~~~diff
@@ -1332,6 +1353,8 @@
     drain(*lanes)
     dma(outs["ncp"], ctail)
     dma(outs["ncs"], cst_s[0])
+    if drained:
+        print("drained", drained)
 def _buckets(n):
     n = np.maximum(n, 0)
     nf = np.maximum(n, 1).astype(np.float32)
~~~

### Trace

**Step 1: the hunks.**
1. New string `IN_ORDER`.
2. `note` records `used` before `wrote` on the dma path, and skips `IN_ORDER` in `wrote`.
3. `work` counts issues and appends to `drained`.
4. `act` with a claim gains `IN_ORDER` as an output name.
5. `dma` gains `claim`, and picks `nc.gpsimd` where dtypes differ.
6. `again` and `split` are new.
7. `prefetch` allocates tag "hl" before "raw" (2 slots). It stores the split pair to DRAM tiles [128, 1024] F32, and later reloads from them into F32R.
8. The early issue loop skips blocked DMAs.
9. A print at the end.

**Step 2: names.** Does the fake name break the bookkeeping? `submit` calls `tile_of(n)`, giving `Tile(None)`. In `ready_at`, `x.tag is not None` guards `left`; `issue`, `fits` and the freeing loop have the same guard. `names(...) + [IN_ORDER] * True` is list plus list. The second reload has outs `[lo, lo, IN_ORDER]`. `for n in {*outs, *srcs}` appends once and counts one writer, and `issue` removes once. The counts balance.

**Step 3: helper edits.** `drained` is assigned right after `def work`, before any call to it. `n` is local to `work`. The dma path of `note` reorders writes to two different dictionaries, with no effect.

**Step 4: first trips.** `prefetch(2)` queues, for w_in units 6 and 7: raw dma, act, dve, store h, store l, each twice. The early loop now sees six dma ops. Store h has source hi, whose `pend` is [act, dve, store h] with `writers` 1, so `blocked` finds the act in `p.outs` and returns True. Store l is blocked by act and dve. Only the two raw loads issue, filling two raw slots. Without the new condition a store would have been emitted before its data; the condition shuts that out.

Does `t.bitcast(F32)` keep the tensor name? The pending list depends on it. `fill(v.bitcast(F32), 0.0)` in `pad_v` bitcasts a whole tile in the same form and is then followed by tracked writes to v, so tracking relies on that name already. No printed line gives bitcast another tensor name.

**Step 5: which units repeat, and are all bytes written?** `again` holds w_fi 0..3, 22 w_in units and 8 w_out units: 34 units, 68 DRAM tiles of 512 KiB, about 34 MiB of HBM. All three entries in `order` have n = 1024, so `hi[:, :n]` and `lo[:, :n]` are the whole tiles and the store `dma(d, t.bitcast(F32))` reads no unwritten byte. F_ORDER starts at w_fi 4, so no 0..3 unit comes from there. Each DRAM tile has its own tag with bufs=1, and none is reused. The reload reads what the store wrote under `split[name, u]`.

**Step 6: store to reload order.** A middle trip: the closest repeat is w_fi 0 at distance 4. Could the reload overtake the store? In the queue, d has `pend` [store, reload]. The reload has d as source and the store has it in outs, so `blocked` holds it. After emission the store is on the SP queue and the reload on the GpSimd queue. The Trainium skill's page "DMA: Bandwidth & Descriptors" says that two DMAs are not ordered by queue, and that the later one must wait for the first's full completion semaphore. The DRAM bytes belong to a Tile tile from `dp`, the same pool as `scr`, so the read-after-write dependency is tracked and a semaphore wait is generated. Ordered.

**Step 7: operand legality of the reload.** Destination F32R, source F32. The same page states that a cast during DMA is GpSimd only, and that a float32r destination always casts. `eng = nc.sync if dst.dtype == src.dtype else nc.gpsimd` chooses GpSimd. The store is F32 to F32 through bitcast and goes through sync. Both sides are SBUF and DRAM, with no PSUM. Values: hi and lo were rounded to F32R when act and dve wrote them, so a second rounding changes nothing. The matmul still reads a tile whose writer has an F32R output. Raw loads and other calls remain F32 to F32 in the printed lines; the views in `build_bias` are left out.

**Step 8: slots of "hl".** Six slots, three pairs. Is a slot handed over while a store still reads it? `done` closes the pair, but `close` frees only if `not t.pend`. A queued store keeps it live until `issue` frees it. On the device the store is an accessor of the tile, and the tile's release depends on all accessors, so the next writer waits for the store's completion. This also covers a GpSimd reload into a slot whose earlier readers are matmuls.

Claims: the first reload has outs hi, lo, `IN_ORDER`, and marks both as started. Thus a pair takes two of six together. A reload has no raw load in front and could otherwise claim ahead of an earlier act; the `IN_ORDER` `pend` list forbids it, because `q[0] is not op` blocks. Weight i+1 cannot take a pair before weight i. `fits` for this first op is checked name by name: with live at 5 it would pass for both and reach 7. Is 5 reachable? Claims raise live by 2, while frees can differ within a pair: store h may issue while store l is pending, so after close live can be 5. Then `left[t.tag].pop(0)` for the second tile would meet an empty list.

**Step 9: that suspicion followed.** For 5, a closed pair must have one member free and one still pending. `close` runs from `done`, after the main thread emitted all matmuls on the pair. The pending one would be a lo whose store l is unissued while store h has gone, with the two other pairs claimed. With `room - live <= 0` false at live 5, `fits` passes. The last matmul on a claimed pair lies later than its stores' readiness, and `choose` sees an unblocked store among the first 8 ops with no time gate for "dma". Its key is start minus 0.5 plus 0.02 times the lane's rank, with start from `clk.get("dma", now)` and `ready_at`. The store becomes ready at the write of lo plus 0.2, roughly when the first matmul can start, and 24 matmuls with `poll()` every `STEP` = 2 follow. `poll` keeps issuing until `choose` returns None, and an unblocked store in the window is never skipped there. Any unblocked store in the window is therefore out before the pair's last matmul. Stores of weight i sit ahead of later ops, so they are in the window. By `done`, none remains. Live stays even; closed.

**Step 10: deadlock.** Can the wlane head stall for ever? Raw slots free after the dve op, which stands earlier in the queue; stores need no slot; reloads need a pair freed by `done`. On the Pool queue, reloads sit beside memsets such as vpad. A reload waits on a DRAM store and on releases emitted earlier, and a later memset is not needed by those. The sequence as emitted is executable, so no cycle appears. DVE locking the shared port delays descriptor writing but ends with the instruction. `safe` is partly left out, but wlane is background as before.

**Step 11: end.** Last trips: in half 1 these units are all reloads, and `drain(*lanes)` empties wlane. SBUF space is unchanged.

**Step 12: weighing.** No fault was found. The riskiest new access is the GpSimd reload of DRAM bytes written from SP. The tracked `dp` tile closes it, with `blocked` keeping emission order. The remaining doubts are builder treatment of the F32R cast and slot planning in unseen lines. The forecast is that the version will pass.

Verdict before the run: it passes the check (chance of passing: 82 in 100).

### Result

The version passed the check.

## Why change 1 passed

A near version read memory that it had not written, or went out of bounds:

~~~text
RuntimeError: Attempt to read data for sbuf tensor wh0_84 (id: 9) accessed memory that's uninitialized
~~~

______________________________

→ What you will do: Produce a word-for-word copy of everything above from the line holding "8. The early issue loop skips blocked DMAs." down to the line holding "9. A print at the end.", with both of those lines kept.

→ Completed exercise:
8. The early issue loop skips blocked DMAs.
9. A print at the end.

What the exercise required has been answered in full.